## Data records:
--------------------------------------------------
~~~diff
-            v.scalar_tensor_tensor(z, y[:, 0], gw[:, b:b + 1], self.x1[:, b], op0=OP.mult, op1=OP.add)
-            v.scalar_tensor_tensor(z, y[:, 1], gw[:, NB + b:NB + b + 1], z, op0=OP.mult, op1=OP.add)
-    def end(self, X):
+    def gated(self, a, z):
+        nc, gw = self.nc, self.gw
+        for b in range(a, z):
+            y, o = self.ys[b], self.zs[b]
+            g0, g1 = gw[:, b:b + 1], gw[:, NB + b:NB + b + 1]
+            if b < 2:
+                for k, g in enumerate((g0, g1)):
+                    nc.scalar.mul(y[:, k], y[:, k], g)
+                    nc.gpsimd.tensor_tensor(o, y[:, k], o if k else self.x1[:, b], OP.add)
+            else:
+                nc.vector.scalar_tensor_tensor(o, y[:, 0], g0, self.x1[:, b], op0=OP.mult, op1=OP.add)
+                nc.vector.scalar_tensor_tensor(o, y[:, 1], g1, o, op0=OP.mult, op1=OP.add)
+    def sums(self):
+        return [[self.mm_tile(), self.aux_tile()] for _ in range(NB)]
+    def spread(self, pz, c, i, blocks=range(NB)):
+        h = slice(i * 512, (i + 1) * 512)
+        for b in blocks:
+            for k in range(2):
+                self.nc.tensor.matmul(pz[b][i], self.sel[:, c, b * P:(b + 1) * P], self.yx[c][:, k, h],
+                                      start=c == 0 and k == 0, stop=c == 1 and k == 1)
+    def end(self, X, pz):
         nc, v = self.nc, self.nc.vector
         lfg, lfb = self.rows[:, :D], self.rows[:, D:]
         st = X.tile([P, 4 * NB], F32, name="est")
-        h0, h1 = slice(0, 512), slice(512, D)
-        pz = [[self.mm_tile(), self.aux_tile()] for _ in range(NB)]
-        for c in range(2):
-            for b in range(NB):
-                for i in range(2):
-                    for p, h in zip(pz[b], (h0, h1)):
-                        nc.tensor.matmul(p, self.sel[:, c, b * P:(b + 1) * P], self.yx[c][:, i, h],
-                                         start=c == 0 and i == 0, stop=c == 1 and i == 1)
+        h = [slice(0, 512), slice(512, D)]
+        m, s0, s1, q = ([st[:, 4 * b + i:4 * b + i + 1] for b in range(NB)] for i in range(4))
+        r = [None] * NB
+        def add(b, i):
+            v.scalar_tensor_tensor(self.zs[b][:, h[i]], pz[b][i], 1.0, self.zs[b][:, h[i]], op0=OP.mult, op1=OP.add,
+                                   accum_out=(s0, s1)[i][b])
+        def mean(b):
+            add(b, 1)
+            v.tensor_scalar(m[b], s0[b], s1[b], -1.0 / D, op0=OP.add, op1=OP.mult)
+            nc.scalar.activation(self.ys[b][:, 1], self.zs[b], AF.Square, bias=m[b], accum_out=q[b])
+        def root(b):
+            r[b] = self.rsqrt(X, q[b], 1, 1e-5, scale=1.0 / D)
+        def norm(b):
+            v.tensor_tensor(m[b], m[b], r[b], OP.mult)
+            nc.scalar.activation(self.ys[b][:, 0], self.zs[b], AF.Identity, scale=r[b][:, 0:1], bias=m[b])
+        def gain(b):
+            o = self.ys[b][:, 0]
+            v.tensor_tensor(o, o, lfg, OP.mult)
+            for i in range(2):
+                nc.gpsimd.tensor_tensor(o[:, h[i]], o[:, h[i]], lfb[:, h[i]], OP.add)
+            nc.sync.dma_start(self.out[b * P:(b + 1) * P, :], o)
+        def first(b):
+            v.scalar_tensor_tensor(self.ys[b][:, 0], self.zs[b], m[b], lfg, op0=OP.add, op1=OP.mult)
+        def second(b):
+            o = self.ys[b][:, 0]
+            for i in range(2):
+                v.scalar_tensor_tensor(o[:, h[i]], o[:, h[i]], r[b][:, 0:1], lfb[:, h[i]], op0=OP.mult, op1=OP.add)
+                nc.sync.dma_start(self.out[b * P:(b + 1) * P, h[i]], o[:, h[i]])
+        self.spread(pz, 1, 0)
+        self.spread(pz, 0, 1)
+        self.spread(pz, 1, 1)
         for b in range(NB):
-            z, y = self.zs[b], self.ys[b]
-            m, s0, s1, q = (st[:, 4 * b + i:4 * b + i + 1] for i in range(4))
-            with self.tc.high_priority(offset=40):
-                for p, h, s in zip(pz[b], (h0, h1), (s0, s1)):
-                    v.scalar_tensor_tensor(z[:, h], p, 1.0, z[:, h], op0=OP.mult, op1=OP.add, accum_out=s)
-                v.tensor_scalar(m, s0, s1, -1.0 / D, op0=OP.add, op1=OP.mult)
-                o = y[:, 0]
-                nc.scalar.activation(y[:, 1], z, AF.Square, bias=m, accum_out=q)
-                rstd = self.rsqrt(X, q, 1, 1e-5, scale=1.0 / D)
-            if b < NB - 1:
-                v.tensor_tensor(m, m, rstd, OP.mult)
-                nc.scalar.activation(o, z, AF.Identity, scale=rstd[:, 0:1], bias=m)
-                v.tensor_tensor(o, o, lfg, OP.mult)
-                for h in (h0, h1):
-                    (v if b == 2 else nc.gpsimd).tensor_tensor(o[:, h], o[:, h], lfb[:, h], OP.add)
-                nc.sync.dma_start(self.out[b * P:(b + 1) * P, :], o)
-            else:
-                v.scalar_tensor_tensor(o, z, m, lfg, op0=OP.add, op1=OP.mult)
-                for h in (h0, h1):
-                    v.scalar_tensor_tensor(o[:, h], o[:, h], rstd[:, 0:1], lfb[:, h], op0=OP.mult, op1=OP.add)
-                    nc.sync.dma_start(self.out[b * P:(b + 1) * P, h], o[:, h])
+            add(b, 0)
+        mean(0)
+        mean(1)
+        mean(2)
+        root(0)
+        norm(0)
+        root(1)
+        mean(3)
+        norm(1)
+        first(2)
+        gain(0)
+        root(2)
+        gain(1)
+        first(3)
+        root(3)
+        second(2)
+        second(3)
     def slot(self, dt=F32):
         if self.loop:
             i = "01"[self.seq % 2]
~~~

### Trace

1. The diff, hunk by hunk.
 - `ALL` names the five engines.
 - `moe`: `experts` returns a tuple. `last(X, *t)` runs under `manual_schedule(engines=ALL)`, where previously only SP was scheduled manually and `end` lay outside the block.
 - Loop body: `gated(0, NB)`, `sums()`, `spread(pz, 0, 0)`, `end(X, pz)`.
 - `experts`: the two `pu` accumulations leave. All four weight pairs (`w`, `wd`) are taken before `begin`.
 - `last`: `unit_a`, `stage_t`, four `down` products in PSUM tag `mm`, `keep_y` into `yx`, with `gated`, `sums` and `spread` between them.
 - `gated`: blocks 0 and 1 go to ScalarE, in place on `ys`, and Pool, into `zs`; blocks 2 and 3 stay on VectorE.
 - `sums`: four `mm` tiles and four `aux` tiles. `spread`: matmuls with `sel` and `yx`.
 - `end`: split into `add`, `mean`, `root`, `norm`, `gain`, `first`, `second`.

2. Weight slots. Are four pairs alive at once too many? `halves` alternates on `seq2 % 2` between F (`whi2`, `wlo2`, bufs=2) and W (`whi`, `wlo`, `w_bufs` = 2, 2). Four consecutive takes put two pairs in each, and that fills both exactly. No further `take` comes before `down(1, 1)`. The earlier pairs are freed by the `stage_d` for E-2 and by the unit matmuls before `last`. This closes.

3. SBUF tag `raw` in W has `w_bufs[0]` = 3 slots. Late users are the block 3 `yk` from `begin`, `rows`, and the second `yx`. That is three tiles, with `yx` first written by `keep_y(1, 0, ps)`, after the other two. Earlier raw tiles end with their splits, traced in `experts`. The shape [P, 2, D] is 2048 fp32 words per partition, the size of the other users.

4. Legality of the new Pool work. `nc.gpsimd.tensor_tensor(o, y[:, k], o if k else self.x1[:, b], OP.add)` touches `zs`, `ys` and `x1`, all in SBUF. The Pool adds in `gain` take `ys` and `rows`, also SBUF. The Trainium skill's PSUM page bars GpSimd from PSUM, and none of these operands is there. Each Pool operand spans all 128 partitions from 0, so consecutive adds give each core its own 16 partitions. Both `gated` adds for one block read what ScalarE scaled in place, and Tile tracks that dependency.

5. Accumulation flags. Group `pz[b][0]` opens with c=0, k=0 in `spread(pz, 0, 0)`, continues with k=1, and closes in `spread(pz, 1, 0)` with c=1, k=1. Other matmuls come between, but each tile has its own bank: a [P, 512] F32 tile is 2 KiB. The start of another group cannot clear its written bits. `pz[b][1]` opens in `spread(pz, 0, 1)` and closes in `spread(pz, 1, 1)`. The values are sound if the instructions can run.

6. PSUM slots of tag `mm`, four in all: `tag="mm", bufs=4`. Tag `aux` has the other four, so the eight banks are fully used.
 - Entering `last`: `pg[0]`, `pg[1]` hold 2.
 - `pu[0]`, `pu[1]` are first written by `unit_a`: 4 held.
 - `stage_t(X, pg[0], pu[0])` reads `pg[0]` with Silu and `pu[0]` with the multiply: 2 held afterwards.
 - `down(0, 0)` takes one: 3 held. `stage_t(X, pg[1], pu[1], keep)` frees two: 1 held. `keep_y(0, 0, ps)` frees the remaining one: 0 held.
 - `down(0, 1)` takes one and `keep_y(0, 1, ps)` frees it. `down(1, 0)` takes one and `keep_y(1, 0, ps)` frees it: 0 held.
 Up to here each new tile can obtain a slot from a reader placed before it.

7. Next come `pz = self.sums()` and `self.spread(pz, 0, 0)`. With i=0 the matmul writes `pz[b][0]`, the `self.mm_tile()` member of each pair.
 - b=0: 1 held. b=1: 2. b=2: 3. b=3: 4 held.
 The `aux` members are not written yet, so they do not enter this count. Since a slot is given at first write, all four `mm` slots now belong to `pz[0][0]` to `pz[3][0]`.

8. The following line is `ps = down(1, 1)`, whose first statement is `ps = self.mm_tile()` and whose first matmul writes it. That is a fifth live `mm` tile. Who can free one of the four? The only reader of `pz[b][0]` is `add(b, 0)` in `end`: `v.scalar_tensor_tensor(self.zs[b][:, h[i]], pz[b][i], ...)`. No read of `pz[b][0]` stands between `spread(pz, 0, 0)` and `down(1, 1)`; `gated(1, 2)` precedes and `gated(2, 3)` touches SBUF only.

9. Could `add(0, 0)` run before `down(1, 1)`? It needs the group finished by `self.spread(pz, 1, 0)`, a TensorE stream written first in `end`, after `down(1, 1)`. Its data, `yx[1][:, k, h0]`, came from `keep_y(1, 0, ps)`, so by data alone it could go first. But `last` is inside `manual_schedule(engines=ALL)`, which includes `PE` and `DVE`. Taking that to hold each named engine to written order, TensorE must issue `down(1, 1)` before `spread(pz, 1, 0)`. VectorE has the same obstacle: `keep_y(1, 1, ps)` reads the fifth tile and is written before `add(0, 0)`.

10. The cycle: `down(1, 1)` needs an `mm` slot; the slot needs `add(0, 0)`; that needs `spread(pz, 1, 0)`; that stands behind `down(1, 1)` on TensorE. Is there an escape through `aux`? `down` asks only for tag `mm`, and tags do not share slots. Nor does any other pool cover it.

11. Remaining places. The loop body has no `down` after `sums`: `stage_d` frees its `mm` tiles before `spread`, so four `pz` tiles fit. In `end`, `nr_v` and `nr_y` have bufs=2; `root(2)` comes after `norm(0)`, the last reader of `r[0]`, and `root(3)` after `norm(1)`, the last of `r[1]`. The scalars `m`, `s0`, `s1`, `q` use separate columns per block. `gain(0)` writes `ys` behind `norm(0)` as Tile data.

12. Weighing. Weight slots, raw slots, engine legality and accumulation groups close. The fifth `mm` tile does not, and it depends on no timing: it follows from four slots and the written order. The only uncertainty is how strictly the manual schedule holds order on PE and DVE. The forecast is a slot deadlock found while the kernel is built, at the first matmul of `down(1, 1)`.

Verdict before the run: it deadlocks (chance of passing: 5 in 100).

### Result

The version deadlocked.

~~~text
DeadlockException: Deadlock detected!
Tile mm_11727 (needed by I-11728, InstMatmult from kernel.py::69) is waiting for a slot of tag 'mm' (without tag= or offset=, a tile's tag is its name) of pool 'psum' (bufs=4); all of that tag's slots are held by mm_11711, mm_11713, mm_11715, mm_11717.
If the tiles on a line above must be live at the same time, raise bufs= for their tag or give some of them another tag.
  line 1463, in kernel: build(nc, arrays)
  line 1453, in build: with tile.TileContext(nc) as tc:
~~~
--------------------------------------------------
## Work to complete:
Starting with the line that holds "If the tiles", copy each remaining line of the listing above exactly, through the last one.

## Result for this exercise:
If the tiles on a line above must be live at the same time, raise bufs= for their tag or give some of them another tag.
  line 1463, in kernel: build(nc, arrays)
  line 1453, in build: with tile.TileContext(nc) as tc:
~~~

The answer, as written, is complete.